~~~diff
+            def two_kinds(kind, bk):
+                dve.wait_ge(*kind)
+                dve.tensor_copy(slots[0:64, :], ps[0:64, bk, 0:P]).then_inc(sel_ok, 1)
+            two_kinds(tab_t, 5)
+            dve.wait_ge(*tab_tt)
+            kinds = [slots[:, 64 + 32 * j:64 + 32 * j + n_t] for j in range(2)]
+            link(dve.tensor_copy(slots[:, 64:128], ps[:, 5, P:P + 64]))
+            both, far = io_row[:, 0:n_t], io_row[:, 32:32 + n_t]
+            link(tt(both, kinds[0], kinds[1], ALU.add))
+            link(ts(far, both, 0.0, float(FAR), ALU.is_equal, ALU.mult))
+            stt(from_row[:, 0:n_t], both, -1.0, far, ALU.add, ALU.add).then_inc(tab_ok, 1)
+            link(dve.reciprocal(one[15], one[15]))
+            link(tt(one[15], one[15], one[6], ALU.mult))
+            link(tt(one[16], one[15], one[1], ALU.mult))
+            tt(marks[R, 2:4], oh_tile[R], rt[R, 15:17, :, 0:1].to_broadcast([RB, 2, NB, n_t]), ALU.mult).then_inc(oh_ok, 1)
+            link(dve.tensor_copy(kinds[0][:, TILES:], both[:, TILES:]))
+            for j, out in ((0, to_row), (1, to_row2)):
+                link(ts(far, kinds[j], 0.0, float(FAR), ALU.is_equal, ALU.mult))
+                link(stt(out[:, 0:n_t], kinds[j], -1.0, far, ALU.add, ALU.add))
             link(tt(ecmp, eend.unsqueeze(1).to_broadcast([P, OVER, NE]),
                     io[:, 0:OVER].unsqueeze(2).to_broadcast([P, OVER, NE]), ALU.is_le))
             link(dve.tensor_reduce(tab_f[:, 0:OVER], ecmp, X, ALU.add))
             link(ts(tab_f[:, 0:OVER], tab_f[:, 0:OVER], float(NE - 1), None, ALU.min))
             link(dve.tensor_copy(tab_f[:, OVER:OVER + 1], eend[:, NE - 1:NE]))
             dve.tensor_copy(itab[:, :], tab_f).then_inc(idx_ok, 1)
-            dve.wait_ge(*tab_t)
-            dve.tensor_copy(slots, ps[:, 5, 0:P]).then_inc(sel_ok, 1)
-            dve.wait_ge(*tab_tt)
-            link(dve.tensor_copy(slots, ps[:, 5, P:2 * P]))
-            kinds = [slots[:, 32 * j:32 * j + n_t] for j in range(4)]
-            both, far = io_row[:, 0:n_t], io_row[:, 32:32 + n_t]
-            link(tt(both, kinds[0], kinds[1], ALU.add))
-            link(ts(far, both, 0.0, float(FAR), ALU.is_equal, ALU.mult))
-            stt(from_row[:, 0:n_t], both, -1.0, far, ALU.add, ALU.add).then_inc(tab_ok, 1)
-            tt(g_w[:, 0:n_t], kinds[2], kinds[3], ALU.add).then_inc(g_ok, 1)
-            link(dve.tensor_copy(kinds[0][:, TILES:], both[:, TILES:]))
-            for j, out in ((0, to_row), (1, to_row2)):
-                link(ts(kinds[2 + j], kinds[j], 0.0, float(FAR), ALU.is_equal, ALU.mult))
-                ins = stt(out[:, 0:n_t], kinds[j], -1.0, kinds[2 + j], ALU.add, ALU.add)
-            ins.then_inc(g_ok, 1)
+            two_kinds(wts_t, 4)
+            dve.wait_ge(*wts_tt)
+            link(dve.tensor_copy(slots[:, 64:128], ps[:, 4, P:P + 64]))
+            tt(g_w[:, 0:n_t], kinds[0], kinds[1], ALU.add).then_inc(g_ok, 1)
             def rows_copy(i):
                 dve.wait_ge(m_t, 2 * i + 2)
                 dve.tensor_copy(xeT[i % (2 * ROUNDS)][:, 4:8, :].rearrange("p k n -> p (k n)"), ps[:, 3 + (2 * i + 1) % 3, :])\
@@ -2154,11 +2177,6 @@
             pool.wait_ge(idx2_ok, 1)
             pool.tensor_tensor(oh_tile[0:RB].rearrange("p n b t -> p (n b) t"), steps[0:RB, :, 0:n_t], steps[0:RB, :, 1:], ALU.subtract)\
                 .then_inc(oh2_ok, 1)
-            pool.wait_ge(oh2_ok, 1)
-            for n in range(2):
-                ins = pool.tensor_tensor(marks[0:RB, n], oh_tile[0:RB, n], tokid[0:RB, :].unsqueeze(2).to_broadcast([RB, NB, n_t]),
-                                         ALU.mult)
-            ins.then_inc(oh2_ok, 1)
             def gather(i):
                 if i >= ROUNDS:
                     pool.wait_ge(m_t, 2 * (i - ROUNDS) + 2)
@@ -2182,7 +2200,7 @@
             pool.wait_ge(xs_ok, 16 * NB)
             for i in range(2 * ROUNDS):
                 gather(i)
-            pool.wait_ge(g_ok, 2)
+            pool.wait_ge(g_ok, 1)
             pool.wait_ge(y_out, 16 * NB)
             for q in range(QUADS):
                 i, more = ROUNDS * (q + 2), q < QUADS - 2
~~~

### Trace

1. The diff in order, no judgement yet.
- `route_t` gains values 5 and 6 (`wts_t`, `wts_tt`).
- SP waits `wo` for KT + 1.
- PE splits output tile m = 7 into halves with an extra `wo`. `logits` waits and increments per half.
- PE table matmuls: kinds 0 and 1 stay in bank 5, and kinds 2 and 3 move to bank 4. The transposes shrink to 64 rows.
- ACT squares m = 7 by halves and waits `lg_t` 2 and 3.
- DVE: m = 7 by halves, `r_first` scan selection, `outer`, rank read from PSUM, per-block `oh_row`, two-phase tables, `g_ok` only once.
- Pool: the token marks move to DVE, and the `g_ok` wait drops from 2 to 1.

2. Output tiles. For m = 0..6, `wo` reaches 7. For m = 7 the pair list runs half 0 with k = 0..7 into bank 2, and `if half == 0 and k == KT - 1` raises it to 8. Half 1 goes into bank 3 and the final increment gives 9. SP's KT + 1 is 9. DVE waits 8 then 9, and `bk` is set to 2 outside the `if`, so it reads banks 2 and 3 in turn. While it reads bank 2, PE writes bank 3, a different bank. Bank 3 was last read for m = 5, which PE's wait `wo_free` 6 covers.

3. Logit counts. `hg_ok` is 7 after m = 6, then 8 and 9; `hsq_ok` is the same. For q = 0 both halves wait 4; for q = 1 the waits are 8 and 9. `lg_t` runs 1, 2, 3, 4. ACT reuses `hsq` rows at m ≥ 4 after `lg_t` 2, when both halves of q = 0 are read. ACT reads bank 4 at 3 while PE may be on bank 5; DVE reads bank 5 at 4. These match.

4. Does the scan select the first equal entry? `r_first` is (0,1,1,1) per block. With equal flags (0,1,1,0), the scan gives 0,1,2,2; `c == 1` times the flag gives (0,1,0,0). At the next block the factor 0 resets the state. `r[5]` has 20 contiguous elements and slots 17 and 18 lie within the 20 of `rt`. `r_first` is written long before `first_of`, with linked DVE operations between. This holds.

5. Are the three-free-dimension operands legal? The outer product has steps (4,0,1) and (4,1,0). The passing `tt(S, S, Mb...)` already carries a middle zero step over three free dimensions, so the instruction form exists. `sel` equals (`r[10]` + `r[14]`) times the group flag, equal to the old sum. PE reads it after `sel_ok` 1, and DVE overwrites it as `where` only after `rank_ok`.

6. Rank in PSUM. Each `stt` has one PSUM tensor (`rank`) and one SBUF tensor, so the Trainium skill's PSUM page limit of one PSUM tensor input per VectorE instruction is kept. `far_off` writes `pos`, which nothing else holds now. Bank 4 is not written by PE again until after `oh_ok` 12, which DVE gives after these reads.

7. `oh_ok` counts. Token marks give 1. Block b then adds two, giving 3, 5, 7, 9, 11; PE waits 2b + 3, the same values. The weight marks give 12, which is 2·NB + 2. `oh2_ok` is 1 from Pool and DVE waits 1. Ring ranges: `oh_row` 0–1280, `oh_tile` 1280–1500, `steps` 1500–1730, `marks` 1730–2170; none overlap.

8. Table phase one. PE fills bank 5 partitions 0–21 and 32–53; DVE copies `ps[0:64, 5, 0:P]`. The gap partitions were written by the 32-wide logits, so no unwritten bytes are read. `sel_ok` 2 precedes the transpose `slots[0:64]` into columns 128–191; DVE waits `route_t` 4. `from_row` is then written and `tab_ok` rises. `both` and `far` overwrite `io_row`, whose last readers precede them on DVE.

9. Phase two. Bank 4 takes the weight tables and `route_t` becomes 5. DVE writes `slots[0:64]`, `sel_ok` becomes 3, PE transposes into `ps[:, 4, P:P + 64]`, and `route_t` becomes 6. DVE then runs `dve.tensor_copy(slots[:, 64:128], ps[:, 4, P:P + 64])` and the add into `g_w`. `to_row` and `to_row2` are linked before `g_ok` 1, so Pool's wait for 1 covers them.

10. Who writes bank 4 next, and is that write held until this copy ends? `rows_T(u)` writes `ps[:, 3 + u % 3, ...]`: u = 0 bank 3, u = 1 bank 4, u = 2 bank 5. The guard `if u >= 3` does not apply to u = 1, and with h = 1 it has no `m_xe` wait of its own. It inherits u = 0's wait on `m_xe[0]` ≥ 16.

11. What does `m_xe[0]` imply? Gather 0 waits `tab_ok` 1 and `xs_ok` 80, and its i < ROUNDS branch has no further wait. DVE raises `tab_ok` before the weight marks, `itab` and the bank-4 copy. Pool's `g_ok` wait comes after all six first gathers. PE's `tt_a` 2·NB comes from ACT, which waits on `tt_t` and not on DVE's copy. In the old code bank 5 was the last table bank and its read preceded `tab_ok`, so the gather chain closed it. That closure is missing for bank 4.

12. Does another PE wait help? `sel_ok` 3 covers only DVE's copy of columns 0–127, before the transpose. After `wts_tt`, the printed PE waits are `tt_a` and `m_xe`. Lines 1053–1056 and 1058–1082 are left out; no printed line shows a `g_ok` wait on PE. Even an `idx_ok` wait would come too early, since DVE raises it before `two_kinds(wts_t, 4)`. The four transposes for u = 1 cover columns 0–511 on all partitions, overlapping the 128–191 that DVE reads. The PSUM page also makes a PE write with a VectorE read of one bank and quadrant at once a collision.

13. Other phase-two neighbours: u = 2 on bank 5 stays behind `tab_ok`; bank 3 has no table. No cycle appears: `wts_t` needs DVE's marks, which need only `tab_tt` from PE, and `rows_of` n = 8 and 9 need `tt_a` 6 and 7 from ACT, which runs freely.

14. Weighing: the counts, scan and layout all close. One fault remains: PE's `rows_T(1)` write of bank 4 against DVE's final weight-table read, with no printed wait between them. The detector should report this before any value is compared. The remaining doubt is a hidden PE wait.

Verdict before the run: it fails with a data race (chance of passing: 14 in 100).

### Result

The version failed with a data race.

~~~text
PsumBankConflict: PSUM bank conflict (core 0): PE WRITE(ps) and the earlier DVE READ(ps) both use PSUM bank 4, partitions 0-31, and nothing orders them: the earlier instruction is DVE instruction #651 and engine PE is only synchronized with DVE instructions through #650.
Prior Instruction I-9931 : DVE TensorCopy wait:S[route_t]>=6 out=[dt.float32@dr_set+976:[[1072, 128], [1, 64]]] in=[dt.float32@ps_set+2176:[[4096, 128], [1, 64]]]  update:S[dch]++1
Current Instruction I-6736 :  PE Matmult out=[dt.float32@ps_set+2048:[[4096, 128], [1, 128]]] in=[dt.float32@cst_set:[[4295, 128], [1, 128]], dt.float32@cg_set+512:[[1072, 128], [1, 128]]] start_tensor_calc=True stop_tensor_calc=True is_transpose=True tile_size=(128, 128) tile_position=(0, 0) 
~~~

##############################

- WHAT THE TASK ASKS -
In the material above, find the line with "PsumBankConflict: PSUM bank"; then copy it and every line after it, exactly, through the end.

- ANSWER TO THE PROBLEM -
PsumBankConflict: PSUM bank conflict (core 0): PE WRITE(ps) and the earlier DVE READ(ps) both use PSUM bank 4, partitions 0-31, and nothing orders them: the earlier instruction is DVE instruction #651 and engine PE is only synchronized with DVE instructions through #650.
Prior Instruction I-9931 : DVE TensorCopy wait:S[route_t]>=6 out=[dt.float32@dr_set+976:[[1072, 128], [1, 64]]] in=[dt.float32@ps_set+2176:[[4096, 128], [1, 64]]]  update:S[dch]++1
Current Instruction I-6736 :  PE Matmult out=[dt.float32@ps_set+2048:[[4096, 128], [1, 128]]] in=[dt.float32@cst_set:[[4295, 128], [1, 128]], dt.float32@cg_set+512:[[1072, 128], [1, 128]]] start_tensor_calc=True stop_tensor_calc=True is_transpose=True tile_size=(128, 128) tile_position=(0, 0) 
~~~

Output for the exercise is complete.